**Required work:** Examine each line of the data. Copy those that contain the string "reads".

(Saved data entries)
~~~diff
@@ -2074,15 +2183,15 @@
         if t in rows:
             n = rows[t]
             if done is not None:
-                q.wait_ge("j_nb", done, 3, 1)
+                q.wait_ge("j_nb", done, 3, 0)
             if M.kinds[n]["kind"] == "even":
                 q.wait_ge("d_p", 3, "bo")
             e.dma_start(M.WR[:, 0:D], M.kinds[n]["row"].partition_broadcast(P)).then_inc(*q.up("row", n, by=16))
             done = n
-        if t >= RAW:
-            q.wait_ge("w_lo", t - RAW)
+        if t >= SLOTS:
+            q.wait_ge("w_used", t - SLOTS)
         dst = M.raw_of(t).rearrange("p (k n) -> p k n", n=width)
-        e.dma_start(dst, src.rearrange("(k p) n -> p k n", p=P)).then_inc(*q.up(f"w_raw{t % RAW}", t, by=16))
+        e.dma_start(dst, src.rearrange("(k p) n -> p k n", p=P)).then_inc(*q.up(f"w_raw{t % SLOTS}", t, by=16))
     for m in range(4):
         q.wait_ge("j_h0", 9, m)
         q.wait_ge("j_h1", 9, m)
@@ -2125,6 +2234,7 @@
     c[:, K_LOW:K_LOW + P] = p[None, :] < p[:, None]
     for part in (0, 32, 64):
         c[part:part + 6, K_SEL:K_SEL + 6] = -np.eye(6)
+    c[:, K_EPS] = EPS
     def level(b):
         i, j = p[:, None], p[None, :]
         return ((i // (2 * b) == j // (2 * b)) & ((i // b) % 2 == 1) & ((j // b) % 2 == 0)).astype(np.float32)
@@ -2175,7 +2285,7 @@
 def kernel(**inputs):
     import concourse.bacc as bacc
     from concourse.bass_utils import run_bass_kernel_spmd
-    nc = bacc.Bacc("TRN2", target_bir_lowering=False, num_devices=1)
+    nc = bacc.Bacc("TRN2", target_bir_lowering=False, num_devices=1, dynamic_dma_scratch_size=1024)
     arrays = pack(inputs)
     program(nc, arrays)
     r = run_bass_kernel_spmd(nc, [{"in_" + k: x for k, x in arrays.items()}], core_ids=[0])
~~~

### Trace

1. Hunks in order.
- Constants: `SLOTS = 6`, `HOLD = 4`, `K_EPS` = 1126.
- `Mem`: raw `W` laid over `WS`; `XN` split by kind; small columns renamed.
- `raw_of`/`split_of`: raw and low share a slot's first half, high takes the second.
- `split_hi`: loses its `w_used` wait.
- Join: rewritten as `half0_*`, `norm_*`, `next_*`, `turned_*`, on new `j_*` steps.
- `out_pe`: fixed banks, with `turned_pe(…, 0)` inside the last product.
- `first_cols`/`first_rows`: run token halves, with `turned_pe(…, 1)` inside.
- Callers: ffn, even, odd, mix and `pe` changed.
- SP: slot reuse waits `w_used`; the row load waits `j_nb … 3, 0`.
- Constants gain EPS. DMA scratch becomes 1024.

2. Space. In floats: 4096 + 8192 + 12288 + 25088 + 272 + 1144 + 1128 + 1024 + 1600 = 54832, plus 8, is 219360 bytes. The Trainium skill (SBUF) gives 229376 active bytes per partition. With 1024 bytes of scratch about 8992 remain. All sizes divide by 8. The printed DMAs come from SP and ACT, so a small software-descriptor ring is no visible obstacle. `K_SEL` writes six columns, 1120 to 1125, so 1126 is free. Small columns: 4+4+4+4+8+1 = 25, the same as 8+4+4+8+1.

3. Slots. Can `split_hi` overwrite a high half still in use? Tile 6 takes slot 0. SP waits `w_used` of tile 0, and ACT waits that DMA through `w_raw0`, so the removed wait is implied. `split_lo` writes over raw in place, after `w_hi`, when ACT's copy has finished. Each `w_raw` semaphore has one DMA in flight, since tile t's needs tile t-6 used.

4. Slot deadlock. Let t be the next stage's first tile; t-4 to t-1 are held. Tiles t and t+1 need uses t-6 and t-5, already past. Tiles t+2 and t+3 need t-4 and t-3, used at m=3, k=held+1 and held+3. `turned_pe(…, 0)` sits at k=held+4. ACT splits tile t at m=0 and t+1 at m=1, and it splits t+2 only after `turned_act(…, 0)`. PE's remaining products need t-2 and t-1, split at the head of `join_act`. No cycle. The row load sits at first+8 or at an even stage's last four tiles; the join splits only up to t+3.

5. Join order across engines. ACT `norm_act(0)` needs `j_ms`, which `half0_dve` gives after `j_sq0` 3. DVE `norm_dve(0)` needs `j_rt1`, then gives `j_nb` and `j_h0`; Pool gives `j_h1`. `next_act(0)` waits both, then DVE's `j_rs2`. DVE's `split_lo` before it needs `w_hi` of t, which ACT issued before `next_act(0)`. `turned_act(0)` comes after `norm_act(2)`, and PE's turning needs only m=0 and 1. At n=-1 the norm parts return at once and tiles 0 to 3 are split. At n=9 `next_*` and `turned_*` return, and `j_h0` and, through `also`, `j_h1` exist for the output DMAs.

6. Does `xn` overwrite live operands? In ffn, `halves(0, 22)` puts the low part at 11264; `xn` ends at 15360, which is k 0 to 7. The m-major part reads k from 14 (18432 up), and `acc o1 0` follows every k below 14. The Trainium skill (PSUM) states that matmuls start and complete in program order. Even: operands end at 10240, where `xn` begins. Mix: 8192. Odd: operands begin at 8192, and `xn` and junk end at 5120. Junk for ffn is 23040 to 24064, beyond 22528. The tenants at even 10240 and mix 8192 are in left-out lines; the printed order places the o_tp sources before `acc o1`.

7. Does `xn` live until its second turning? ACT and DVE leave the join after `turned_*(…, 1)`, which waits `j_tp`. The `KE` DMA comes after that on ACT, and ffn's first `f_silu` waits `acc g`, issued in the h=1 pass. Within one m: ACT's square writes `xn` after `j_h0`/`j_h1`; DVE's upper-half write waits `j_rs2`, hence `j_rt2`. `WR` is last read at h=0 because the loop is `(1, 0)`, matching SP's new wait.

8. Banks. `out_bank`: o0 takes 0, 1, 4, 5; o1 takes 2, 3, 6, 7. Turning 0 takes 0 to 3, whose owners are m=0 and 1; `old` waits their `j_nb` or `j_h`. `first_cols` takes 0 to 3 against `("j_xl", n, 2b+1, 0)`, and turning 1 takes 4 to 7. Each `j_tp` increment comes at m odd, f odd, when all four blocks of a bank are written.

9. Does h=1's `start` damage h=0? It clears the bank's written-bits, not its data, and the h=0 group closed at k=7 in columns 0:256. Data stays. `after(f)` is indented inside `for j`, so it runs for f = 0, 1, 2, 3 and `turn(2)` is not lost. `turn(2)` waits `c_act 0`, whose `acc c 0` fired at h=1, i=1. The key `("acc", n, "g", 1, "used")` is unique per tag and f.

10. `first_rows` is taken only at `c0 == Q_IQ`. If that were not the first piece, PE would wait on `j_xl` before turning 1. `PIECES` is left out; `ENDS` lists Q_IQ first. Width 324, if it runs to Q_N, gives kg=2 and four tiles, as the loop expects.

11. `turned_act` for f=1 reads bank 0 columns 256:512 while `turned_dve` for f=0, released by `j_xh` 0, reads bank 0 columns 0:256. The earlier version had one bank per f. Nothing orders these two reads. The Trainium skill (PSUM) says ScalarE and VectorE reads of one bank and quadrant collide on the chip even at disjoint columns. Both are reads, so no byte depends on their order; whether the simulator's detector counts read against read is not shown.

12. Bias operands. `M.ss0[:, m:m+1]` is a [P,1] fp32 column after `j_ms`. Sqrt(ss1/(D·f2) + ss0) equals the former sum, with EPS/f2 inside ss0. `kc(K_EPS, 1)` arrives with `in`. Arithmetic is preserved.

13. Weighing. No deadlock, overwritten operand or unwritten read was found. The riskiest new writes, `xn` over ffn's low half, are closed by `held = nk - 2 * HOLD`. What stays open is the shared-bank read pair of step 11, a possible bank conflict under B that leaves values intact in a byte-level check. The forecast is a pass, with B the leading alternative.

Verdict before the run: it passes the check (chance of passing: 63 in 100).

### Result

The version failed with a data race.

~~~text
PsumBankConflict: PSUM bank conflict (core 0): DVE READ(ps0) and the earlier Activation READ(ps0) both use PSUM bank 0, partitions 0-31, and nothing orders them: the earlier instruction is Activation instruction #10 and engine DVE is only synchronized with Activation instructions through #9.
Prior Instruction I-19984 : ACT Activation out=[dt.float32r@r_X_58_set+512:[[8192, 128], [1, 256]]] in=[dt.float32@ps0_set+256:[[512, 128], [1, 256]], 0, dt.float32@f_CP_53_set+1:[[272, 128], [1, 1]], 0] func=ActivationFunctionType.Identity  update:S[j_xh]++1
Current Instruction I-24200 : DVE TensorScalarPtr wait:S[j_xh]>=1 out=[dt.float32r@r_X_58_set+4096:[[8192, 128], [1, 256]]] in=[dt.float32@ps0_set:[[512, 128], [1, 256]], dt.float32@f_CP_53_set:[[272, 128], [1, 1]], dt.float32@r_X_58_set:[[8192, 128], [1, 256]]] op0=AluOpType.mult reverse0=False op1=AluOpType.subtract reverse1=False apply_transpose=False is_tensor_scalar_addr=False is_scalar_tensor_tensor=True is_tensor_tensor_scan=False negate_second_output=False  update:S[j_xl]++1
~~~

**Output:**
6. Does `xn` overwrite live operands? In ffn, `halves(0, 22)` puts the low part at 11264; `xn` ends at 15360, which is k 0 to 7. The m-major part reads k from 14 (18432 up), and `acc o1 0` follows every k below 14. The Trainium skill (PSUM) states that matmuls start and complete in program order. Even: operands end at 10240, where `xn` begins. Mix: 8192. Odd: operands begin at 8192, and `xn` and junk end at 5120. Junk for ffn is 23040 to 24064, beyond 22528. The tenants at even 10240 and mix 8192 are in left-out lines; the printed order places the o_tp sources before `acc o1`.
11. `turned_act` for f=1 reads bank 0 columns 256:512 while `turned_dve` for f=0, released by `j_xh` 0, reads bank 0 columns 0:256. The earlier version had one bank per f. Nothing orders these two reads. The Trainium skill (PSUM) says ScalarE and VectorE reads of one bank and quadrant collide on the chip even at disjoint columns. Both are reads, so no byte depends on their order; whether the simulator's detector counts read against read is not shown.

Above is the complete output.